━━━ GIVEN DATA

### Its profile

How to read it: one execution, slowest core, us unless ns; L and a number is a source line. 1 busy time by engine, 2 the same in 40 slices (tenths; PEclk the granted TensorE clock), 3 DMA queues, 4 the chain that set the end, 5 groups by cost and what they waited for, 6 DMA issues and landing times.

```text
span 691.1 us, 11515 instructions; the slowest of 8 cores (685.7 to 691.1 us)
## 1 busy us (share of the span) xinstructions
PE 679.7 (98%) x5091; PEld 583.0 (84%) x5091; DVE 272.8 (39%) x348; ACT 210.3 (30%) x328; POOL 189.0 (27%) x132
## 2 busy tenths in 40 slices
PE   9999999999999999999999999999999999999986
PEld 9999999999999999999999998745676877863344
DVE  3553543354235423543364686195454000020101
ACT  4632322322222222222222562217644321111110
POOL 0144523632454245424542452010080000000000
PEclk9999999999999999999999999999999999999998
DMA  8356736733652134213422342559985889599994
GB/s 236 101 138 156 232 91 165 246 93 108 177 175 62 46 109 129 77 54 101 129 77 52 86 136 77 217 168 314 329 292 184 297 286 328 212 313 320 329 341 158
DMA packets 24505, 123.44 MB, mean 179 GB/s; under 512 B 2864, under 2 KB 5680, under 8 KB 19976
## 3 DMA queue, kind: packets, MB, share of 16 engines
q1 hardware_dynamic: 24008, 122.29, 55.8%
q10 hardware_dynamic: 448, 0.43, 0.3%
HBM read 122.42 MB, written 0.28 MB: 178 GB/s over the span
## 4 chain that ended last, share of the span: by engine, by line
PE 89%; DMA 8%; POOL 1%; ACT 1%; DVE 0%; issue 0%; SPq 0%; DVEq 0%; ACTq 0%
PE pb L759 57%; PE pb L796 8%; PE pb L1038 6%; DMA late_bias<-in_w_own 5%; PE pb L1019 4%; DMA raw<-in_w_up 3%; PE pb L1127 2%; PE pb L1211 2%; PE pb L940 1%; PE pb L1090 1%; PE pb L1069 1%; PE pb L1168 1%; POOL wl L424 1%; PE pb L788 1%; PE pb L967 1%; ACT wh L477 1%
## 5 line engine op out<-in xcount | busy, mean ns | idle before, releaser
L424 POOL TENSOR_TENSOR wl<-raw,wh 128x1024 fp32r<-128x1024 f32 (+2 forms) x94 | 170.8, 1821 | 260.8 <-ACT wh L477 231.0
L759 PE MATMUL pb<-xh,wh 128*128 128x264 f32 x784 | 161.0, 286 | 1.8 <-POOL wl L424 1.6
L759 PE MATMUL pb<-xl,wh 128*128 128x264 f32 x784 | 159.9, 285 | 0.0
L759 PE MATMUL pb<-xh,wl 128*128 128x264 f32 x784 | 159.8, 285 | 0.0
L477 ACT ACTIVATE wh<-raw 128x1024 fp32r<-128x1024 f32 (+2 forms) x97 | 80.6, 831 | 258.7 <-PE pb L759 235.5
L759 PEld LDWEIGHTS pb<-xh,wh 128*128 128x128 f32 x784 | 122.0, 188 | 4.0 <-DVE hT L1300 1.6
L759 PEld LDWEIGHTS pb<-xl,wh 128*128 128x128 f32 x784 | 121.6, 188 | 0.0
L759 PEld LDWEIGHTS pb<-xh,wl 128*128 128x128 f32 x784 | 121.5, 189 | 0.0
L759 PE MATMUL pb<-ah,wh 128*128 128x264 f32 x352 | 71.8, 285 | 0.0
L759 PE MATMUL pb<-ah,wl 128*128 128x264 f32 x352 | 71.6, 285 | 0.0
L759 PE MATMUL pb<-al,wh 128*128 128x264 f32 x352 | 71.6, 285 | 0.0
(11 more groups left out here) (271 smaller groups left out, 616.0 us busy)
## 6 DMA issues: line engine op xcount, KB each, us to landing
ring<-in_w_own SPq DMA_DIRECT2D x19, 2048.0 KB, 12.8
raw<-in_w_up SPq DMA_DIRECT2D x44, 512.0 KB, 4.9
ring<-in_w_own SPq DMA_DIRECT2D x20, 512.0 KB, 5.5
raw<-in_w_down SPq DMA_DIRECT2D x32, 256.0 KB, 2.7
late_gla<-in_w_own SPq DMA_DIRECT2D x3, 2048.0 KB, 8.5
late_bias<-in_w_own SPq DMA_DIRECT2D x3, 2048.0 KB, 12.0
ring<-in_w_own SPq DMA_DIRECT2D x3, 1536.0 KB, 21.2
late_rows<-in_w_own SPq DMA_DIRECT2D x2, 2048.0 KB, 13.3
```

━━━━━━

**WORK REQUEST:** All records must be repeated exactly, with none skipped.

**COMPLETED EXERCISE:**
### Its profile

How to read it: one execution, slowest core, us unless ns; L and a number is a source line. 1 busy time by engine, 2 the same in 40 slices (tenths; PEclk the granted TensorE clock), 3 DMA queues, 4 the chain that set the end, 5 groups by cost and what they waited for, 6 DMA issues and landing times.

```text
span 691.1 us, 11515 instructions; the slowest of 8 cores (685.7 to 691.1 us)
## 1 busy us (share of the span) xinstructions
PE 679.7 (98%) x5091; PEld 583.0 (84%) x5091; DVE 272.8 (39%) x348; ACT 210.3 (30%) x328; POOL 189.0 (27%) x132
## 2 busy tenths in 40 slices
PE   9999999999999999999999999999999999999986
PEld 9999999999999999999999998745676877863344
DVE  3553543354235423543364686195454000020101
ACT  4632322322222222222222562217644321111110
POOL 0144523632454245424542452010080000000000
PEclk9999999999999999999999999999999999999998
DMA  8356736733652134213422342559985889599994
GB/s 236 101 138 156 232 91 165 246 93 108 177 175 62 46 109 129 77 54 101 129 77 52 86 136 77 217 168 314 329 292 184 297 286 328 212 313 320 329 341 158
DMA packets 24505, 123.44 MB, mean 179 GB/s; under 512 B 2864, under 2 KB 5680, under 8 KB 19976
## 3 DMA queue, kind: packets, MB, share of 16 engines
q1 hardware_dynamic: 24008, 122.29, 55.8%
q10 hardware_dynamic: 448, 0.43, 0.3%
HBM read 122.42 MB, written 0.28 MB: 178 GB/s over the span
## 4 chain that ended last, share of the span: by engine, by line
PE 89%; DMA 8%; POOL 1%; ACT 1%; DVE 0%; issue 0%; SPq 0%; DVEq 0%; ACTq 0%
PE pb L759 57%; PE pb L796 8%; PE pb L1038 6%; DMA late_bias<-in_w_own 5%; PE pb L1019 4%; DMA raw<-in_w_up 3%; PE pb L1127 2%; PE pb L1211 2%; PE pb L940 1%; PE pb L1090 1%; PE pb L1069 1%; PE pb L1168 1%; POOL wl L424 1%; PE pb L788 1%; PE pb L967 1%; ACT wh L477 1%
## 5 line engine op out<-in xcount | busy, mean ns | idle before, releaser
L424 POOL TENSOR_TENSOR wl<-raw,wh 128x1024 fp32r<-128x1024 f32 (+2 forms) x94 | 170.8, 1821 | 260.8 <-ACT wh L477 231.0
L759 PE MATMUL pb<-xh,wh 128*128 128x264 f32 x784 | 161.0, 286 | 1.8 <-POOL wl L424 1.6
L759 PE MATMUL pb<-xl,wh 128*128 128x264 f32 x784 | 159.9, 285 | 0.0
L759 PE MATMUL pb<-xh,wl 128*128 128x264 f32 x784 | 159.8, 285 | 0.0
L477 ACT ACTIVATE wh<-raw 128x1024 fp32r<-128x1024 f32 (+2 forms) x97 | 80.6, 831 | 258.7 <-PE pb L759 235.5
L759 PEld LDWEIGHTS pb<-xh,wh 128*128 128x128 f32 x784 | 122.0, 188 | 4.0 <-DVE hT L1300 1.6
L759 PEld LDWEIGHTS pb<-xl,wh 128*128 128x128 f32 x784 | 121.6, 188 | 0.0
L759 PEld LDWEIGHTS pb<-xh,wl 128*128 128x128 f32 x784 | 121.5, 189 | 0.0
L759 PE MATMUL pb<-ah,wh 128*128 128x264 f32 x352 | 71.8, 285 | 0.0
L759 PE MATMUL pb<-ah,wl 128*128 128x264 f32 x352 | 71.6, 285 | 0.0
L759 PE MATMUL pb<-al,wh 128*128 128x264 f32 x352 | 71.6, 285 | 0.0
(11 more groups left out here) (271 smaller groups left out, 616.0 us busy)
## 6 DMA issues: line engine op xcount, KB each, us to landing
ring<-in_w_own SPq DMA_DIRECT2D x19, 2048.0 KB, 12.8
raw<-in_w_up SPq DMA_DIRECT2D x44, 512.0 KB, 4.9
ring<-in_w_own SPq DMA_DIRECT2D x20, 512.0 KB, 5.5
raw<-in_w_down SPq DMA_DIRECT2D x32, 256.0 KB, 2.7
late_gla<-in_w_own SPq DMA_DIRECT2D x3, 2048.0 KB, 8.5
late_bias<-in_w_own SPq DMA_DIRECT2D x3, 2048.0 KB, 12.0
ring<-in_w_own SPq DMA_DIRECT2D x3, 1536.0 KB, 21.2
late_rows<-in_w_own SPq DMA_DIRECT2D x2, 2048.0 KB, 13.3
```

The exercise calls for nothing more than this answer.